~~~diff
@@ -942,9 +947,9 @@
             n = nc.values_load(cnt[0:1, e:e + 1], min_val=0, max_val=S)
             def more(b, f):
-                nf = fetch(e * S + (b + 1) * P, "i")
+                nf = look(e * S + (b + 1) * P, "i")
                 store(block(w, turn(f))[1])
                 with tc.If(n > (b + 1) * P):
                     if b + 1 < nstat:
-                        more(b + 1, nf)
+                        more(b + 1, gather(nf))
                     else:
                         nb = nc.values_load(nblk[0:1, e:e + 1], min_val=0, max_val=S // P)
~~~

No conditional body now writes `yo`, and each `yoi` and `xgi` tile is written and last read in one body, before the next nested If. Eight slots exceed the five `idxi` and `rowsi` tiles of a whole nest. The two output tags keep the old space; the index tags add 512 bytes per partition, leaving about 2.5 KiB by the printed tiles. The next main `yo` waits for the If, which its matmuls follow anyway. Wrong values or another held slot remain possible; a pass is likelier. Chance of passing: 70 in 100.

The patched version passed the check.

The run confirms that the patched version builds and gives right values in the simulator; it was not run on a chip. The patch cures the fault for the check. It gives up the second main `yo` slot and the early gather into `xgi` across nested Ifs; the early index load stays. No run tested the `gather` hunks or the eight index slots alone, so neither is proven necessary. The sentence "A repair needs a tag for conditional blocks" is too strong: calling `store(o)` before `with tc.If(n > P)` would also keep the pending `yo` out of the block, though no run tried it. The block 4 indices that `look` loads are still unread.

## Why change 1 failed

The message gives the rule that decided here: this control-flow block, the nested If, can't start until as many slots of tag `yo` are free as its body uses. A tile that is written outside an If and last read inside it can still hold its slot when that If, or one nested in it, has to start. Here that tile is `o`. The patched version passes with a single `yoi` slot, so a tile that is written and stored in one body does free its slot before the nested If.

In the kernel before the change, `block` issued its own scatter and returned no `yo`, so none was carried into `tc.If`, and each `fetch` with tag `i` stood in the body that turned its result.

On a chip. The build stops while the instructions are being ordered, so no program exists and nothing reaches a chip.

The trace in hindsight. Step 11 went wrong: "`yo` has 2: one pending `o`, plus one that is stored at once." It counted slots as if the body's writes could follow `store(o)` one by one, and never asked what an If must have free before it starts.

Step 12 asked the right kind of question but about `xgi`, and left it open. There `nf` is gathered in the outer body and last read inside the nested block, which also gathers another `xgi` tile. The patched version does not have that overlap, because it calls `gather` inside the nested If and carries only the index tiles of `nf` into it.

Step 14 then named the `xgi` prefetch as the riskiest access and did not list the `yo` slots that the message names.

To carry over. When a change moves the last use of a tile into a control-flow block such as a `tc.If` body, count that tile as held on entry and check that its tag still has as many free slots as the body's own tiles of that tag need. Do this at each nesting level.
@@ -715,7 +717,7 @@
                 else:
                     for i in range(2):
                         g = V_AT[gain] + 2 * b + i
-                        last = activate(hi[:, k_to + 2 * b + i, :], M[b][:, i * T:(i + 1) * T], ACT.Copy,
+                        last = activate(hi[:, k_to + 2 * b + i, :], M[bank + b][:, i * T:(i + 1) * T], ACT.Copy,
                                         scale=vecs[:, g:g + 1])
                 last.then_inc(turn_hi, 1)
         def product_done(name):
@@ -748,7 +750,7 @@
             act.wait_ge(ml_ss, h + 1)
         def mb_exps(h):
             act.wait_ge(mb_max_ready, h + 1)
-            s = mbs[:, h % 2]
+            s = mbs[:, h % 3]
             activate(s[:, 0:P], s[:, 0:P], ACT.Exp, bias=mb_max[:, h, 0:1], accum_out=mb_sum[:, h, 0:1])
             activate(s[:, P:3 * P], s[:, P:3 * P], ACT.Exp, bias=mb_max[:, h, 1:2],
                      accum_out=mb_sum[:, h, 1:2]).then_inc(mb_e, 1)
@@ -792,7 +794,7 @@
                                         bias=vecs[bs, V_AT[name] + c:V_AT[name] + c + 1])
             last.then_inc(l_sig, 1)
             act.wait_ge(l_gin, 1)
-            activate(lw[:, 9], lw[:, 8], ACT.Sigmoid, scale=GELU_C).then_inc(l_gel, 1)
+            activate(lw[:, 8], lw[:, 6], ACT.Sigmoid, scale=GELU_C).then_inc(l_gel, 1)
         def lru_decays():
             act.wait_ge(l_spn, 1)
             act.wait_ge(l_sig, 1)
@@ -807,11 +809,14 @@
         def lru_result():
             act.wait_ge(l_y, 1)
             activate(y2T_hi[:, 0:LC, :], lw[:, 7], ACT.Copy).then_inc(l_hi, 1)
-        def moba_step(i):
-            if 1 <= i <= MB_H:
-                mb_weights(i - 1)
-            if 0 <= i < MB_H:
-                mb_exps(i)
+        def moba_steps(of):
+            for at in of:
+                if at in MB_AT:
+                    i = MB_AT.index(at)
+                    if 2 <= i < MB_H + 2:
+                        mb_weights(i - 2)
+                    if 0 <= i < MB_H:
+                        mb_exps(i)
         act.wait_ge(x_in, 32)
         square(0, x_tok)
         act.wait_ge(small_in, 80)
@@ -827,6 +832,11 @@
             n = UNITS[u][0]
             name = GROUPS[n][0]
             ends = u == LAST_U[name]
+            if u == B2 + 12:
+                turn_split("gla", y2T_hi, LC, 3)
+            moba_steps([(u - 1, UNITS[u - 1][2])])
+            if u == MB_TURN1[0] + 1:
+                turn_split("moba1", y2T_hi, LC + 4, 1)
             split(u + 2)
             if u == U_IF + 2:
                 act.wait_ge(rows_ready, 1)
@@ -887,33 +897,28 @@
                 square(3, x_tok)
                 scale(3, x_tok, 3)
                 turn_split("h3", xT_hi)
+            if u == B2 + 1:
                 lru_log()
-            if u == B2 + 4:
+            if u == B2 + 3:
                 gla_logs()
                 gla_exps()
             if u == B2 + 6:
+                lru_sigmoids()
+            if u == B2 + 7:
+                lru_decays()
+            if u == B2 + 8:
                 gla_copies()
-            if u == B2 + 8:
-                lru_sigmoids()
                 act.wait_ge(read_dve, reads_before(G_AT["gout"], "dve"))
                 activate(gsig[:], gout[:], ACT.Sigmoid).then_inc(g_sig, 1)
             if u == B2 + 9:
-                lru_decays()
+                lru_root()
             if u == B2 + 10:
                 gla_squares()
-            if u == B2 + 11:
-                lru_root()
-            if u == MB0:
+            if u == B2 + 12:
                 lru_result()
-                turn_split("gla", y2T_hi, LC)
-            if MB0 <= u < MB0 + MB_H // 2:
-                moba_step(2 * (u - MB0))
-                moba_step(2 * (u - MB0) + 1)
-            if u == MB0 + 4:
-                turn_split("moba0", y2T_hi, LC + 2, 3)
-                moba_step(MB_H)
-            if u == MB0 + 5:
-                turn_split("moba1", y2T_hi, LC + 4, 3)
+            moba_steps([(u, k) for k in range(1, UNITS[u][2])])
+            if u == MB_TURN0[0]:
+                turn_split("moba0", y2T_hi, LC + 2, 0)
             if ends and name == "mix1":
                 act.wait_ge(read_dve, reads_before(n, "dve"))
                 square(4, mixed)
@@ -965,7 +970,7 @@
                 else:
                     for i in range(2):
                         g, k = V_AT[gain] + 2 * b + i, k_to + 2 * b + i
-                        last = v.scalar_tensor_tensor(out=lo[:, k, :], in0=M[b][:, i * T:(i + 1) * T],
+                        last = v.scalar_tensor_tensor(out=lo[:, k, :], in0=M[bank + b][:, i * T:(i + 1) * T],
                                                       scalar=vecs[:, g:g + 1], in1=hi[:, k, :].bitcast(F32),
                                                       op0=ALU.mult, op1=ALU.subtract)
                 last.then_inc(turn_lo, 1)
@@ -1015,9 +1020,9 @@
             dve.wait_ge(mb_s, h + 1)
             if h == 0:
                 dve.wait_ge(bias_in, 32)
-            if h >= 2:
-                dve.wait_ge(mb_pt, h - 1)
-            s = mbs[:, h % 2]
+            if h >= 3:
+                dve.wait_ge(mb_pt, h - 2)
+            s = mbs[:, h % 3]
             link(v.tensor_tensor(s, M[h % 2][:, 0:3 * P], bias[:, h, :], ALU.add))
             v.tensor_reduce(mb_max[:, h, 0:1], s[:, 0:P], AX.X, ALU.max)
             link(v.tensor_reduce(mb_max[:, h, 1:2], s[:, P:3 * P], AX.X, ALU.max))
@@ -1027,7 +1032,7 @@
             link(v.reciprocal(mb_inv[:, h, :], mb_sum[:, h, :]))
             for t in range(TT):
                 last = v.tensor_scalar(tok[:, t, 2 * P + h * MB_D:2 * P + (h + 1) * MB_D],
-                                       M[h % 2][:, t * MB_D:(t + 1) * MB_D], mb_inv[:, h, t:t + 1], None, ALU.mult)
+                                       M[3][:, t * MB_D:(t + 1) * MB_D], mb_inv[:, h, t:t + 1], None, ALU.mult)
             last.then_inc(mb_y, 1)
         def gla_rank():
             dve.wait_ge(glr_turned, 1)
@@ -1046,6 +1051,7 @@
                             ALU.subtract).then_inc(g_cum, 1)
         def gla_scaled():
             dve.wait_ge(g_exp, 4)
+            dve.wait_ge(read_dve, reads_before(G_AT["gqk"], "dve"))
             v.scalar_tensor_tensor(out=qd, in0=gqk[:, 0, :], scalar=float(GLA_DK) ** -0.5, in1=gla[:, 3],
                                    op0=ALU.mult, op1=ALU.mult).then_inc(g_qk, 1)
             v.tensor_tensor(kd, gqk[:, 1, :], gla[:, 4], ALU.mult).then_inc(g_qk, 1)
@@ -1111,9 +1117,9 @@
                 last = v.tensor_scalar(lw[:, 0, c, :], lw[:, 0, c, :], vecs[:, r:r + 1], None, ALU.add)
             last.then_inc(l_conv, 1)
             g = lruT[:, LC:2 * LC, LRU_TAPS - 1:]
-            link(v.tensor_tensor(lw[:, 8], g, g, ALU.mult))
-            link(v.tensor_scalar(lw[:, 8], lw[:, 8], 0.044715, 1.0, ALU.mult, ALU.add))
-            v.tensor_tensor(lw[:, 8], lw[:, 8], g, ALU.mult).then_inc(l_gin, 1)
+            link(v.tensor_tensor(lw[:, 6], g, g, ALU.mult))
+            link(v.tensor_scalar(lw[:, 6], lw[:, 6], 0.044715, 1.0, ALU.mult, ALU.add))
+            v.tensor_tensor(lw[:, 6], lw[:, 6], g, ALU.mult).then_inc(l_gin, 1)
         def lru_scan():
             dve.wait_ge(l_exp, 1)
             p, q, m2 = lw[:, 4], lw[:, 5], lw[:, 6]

-----

| Instructions to follow |
Look above for every line with the word "about" and copy it.

| Result |
No conditional body now writes `yo`, and each `yoi` and `xgi` tile is written and last read in one body, before the next nested If. Eight slots exceed the five `idxi` and `rowsi` tiles of a whole nest. The two output tags keep the old space; the index tags add 512 bytes per partition, leaving about 2.5 KiB by the printed tiles. The next main `yo` waits for the If, which its matmuls follow anyway. Wrong values or another held slot remain possible; a pass is likelier. Chance of passing: 70 in 100.
Step 12 asked the right kind of question but about `xgi`, and left it open. There `nf` is gathered in the outer body and last read inside the nested block, which also gathers another `xgi` tile. The patched version does not have that overlap, because it calls `gather` inside the nested If and carries only the index tiles of `nf` into it.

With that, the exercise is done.